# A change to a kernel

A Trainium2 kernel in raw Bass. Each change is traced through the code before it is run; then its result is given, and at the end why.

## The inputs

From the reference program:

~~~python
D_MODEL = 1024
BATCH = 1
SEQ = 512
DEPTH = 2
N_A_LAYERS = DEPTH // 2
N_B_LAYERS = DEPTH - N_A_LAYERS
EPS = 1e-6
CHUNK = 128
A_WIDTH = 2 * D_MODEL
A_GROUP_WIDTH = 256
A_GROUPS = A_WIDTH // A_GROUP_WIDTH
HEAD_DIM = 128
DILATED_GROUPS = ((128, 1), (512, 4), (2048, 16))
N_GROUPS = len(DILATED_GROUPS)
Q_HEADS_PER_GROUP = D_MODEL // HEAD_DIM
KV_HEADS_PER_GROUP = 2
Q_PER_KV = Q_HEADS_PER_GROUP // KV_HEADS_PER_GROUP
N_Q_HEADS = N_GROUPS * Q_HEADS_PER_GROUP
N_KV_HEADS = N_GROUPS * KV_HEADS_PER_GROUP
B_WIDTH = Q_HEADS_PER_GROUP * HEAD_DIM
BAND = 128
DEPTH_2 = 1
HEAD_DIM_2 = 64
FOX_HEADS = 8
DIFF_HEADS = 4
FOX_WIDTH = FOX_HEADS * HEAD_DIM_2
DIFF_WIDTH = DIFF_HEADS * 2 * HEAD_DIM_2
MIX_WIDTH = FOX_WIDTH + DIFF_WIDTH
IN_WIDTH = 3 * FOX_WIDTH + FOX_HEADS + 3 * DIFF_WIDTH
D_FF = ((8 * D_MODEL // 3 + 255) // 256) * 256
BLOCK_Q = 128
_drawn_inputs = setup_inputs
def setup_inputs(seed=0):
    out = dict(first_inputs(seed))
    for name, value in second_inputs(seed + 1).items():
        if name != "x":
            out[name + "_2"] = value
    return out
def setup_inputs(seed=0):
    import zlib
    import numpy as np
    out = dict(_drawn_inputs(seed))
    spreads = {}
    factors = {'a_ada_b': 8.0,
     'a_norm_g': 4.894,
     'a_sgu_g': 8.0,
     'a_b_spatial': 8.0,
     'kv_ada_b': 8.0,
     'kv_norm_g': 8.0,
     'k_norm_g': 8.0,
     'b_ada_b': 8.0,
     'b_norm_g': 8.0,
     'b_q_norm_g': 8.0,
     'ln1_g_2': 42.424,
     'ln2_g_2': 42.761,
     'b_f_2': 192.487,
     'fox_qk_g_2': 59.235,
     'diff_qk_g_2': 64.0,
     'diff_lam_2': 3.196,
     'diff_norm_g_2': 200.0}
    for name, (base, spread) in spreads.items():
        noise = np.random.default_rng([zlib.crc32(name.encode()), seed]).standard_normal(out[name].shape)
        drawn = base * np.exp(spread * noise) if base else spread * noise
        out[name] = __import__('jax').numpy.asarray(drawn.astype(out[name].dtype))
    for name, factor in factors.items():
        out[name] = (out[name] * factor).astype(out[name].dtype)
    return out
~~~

□ □ □ □

Work item: Every word in the records must appear in your copy exactly as it does above.

Solved exercise:
# A change to a kernel

A Trainium2 kernel in raw Bass. Each change is traced through the code before it is run; then its result is given, and at the end why.

## The inputs

From the reference program:

~~~python
D_MODEL = 1024
BATCH = 1
SEQ = 512
DEPTH = 2
N_A_LAYERS = DEPTH // 2
N_B_LAYERS = DEPTH - N_A_LAYERS
EPS = 1e-6
CHUNK = 128
A_WIDTH = 2 * D_MODEL
A_GROUP_WIDTH = 256
A_GROUPS = A_WIDTH // A_GROUP_WIDTH
HEAD_DIM = 128
DILATED_GROUPS = ((128, 1), (512, 4), (2048, 16))
N_GROUPS = len(DILATED_GROUPS)
Q_HEADS_PER_GROUP = D_MODEL // HEAD_DIM
KV_HEADS_PER_GROUP = 2
Q_PER_KV = Q_HEADS_PER_GROUP // KV_HEADS_PER_GROUP
N_Q_HEADS = N_GROUPS * Q_HEADS_PER_GROUP
N_KV_HEADS = N_GROUPS * KV_HEADS_PER_GROUP
B_WIDTH = Q_HEADS_PER_GROUP * HEAD_DIM
BAND = 128
DEPTH_2 = 1
HEAD_DIM_2 = 64
FOX_HEADS = 8
DIFF_HEADS = 4
FOX_WIDTH = FOX_HEADS * HEAD_DIM_2
DIFF_WIDTH = DIFF_HEADS * 2 * HEAD_DIM_2
MIX_WIDTH = FOX_WIDTH + DIFF_WIDTH
IN_WIDTH = 3 * FOX_WIDTH + FOX_HEADS + 3 * DIFF_WIDTH
D_FF = ((8 * D_MODEL // 3 + 255) // 256) * 256
BLOCK_Q = 128
_drawn_inputs = setup_inputs
def setup_inputs(seed=0):
    out = dict(first_inputs(seed))
    for name, value in second_inputs(seed + 1).items():
        if name != "x":
            out[name + "_2"] = value
    return out
def setup_inputs(seed=0):
    import zlib
    import numpy as np
    out = dict(_drawn_inputs(seed))
    spreads = {}
    factors = {'a_ada_b': 8.0,
     'a_norm_g': 4.894,
     'a_sgu_g': 8.0,
     'a_b_spatial': 8.0,
     'kv_ada_b': 8.0,
     'kv_norm_g': 8.0,
     'k_norm_g': 8.0,
     'b_ada_b': 8.0,
     'b_norm_g': 8.0,
     'b_q_norm_g': 8.0,
     'ln1_g_2': 42.424,
     'ln2_g_2': 42.761,
     'b_f_2': 192.487,
     'fox_qk_g_2': 59.235,
     'diff_qk_g_2': 64.0,
     'diff_lam_2': 3.196,
     'diff_norm_g_2': 200.0}
    for name, (base, spread) in spreads.items():
        noise = np.random.default_rng([zlib.crc32(name.encode()), seed]).standard_normal(out[name].shape)
        drawn = base * np.exp(spread * noise) if base else spread * noise
        out[name] = __import__('jax').numpy.asarray(drawn.astype(out[name].dtype))
    for name, factor in factors.items():
        out[name] = (out[name] * factor).astype(out[name].dtype)
    return out
~~~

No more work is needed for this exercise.